*** Information given ***

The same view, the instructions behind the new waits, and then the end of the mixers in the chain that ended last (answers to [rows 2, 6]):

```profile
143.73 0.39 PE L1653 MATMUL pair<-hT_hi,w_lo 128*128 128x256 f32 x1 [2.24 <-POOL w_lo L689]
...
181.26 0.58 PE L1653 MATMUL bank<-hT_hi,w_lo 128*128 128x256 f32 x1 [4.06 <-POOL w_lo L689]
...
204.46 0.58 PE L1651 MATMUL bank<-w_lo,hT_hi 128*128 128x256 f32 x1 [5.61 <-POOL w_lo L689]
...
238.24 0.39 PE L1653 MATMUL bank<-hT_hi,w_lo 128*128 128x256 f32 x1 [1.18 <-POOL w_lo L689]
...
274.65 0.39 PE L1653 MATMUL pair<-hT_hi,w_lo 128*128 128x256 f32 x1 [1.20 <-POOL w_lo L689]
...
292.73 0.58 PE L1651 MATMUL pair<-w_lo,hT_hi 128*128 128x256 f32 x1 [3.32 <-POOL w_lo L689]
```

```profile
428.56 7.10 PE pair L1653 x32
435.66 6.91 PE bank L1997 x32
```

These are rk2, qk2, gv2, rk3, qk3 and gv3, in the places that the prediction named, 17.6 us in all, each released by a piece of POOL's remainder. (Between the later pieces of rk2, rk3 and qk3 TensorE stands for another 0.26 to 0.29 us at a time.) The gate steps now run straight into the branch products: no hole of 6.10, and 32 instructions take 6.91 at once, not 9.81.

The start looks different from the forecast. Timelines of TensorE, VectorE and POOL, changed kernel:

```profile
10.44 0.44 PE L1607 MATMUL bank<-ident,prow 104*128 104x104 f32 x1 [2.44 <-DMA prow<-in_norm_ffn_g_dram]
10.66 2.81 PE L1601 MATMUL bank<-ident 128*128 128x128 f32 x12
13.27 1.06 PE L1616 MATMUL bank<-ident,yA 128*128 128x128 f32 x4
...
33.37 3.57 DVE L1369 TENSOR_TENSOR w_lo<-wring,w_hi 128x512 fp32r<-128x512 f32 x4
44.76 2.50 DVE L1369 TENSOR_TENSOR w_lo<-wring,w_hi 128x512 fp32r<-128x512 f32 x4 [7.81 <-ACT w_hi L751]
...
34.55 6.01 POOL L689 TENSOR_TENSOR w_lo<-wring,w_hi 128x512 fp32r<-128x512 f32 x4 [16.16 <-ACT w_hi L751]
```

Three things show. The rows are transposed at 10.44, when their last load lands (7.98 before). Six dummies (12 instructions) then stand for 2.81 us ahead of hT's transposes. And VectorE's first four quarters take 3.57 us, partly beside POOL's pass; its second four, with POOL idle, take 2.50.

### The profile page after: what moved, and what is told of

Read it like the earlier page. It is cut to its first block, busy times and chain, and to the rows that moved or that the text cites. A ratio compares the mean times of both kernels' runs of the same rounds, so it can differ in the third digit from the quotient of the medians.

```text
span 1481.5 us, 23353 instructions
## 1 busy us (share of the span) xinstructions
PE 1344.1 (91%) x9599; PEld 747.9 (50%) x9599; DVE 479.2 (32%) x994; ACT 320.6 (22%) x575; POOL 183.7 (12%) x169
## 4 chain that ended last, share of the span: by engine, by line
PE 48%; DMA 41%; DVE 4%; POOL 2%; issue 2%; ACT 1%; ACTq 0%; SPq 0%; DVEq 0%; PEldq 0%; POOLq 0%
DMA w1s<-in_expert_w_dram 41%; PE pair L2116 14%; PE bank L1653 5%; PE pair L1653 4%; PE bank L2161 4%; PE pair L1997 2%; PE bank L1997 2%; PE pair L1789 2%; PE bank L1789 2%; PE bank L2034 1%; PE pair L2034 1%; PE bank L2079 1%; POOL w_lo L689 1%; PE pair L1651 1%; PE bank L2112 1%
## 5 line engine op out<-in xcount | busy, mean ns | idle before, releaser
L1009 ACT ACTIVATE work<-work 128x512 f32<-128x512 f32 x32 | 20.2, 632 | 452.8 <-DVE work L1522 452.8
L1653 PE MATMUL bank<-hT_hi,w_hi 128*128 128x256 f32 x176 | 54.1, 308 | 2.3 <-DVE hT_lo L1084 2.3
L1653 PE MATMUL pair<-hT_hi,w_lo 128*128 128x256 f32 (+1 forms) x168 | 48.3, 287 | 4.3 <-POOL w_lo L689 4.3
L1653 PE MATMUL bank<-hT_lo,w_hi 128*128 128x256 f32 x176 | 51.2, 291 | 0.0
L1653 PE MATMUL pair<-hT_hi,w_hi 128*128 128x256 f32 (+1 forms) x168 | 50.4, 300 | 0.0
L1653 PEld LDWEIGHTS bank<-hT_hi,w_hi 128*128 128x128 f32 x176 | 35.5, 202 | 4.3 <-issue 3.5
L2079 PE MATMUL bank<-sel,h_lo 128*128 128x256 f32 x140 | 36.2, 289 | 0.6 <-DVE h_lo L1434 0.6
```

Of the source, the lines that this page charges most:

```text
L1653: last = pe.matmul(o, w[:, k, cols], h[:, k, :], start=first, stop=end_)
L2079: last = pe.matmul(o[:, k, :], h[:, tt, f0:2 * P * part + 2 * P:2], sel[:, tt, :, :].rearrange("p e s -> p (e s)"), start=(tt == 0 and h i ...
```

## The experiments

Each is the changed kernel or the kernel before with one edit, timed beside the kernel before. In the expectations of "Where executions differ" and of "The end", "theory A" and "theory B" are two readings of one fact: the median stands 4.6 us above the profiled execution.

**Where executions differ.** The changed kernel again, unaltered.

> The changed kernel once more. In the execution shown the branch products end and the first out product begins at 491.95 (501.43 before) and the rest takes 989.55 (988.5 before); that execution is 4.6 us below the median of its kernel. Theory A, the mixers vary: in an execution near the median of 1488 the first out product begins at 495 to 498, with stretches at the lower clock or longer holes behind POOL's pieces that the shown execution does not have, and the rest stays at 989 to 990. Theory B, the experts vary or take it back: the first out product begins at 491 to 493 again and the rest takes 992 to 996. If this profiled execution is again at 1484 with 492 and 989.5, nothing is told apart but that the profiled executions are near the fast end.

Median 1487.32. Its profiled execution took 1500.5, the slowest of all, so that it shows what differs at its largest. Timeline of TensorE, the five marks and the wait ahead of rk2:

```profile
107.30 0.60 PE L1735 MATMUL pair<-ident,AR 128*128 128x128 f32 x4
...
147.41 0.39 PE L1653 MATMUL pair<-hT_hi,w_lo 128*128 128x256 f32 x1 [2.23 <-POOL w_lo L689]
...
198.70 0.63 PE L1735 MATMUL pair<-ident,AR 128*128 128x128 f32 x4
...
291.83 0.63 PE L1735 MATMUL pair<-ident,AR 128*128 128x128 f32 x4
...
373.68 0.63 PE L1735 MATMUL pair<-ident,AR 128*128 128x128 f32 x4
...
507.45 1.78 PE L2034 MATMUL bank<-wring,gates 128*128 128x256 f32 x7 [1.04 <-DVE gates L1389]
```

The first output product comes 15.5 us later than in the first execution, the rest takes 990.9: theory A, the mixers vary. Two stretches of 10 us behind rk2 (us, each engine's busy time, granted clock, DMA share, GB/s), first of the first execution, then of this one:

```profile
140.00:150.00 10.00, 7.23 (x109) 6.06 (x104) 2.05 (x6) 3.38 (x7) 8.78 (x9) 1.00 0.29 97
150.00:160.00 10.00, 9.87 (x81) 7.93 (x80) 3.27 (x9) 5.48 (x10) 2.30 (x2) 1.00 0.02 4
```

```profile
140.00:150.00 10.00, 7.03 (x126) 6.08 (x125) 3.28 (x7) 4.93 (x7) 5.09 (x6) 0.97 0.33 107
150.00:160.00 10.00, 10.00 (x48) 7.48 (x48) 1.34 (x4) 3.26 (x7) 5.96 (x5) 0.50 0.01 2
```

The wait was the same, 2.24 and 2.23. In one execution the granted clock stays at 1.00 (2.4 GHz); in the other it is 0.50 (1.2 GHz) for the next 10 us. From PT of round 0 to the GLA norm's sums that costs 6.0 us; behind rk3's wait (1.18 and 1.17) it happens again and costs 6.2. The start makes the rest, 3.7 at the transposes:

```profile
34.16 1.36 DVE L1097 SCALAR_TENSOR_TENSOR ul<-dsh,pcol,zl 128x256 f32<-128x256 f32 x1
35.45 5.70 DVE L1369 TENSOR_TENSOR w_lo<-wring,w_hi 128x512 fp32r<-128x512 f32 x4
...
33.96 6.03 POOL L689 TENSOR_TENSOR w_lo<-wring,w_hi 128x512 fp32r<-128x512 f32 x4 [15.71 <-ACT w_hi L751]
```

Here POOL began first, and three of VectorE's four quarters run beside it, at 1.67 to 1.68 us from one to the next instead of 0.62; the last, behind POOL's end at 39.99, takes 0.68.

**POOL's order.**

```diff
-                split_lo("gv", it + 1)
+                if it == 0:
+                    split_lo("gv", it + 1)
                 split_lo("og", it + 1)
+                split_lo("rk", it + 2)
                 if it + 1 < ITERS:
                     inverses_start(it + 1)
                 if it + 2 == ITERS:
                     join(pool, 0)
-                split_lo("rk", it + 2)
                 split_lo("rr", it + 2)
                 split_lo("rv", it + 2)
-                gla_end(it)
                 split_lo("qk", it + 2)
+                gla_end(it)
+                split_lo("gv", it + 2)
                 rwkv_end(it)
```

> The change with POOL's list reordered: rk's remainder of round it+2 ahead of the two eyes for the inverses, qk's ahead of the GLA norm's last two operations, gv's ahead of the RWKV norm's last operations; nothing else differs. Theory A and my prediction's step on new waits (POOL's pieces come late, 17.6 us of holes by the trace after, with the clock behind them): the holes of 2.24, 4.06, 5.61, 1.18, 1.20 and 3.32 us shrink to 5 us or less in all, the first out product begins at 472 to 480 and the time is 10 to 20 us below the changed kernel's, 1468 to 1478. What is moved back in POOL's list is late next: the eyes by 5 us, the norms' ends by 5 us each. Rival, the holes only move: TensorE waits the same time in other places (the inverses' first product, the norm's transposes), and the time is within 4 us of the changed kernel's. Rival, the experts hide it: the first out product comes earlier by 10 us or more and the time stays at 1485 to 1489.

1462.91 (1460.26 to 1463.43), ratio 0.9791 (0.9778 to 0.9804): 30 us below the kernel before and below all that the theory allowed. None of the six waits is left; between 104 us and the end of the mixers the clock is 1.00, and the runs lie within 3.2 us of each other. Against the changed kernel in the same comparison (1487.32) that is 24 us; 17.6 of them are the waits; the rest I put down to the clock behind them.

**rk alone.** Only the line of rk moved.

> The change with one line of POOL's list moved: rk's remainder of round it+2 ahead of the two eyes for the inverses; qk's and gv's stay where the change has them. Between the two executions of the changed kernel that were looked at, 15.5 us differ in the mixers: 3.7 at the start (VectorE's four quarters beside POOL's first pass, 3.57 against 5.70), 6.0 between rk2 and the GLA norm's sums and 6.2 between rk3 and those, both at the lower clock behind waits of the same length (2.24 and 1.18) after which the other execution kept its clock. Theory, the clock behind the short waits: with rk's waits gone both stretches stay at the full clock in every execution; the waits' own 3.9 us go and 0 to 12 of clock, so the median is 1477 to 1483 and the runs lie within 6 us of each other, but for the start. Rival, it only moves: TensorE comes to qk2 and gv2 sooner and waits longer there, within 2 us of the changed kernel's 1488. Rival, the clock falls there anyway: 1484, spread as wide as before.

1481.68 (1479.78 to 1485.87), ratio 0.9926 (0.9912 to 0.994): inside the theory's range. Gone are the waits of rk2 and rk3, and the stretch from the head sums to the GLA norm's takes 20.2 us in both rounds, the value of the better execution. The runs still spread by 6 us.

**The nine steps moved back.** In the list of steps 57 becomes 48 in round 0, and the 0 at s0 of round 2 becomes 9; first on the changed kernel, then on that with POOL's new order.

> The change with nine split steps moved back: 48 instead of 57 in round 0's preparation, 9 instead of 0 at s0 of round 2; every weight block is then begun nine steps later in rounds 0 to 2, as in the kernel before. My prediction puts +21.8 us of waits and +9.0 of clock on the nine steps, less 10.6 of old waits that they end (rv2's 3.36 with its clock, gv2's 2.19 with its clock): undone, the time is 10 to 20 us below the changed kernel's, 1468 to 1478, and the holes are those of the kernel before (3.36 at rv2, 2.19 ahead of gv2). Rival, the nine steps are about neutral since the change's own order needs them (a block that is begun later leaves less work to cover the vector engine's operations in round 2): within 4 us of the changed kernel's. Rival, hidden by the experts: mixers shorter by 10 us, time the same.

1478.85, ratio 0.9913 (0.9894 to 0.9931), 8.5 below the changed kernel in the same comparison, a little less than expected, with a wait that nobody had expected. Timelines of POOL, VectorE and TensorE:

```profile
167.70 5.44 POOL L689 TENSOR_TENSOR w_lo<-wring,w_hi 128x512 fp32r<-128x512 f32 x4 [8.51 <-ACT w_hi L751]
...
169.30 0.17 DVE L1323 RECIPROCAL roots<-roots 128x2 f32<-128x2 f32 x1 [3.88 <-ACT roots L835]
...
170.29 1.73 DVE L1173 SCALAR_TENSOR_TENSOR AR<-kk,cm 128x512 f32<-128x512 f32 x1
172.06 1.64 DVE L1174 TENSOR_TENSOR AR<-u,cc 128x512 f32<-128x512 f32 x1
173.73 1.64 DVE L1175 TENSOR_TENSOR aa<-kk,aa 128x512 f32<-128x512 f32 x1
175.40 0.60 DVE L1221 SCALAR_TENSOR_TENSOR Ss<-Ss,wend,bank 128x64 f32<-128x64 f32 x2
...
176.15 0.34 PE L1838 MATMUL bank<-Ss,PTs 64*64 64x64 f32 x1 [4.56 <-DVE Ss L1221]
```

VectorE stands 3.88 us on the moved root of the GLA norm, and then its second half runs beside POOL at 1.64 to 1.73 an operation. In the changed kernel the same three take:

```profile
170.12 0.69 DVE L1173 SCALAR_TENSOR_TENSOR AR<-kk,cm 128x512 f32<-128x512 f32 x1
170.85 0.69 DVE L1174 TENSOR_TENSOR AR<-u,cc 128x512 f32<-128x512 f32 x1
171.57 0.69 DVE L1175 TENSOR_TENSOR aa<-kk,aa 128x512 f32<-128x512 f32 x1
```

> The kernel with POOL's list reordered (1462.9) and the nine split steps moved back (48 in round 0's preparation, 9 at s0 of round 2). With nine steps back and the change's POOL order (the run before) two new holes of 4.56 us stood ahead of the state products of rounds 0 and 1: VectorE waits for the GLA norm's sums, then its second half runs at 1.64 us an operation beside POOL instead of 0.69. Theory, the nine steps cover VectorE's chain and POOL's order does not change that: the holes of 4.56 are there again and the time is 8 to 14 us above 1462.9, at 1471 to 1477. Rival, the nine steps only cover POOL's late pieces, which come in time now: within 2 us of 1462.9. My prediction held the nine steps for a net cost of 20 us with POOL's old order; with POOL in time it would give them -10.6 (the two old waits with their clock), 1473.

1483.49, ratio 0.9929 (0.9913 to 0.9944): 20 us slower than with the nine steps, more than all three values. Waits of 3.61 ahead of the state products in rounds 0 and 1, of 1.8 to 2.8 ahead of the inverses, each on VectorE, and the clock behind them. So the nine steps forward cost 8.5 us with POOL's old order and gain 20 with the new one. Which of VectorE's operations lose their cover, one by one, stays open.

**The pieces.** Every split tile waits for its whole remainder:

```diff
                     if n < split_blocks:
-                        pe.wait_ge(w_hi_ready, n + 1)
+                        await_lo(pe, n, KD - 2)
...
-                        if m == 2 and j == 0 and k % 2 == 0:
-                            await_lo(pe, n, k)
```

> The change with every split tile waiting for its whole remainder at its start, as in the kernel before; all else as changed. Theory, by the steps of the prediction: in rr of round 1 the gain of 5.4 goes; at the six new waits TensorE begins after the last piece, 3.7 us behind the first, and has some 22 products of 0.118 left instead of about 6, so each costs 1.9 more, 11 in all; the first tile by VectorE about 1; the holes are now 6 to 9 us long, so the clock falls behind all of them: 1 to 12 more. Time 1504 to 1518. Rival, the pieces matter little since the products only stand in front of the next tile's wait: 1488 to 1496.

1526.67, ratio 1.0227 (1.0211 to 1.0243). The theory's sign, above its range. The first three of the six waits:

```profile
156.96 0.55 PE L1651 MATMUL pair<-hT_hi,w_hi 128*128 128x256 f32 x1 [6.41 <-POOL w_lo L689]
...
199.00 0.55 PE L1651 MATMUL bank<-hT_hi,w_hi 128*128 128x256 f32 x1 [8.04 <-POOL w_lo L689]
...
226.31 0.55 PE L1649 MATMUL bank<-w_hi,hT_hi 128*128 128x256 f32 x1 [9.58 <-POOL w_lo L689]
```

***

Looking through the records, copy out every line in which the word "share" is found.

## 1 busy us (share of the span) xinstructions
## 4 chain that ended last, share of the span: by engine, by line
The first output product comes 15.5 us later than in the first execution, the rest takes 990.9: theory A, the mixers vary. Two stretches of 10 us behind rk2 (us, each engine's busy time, granted clock, DMA share, GB/s), first of the first execution, then of this one:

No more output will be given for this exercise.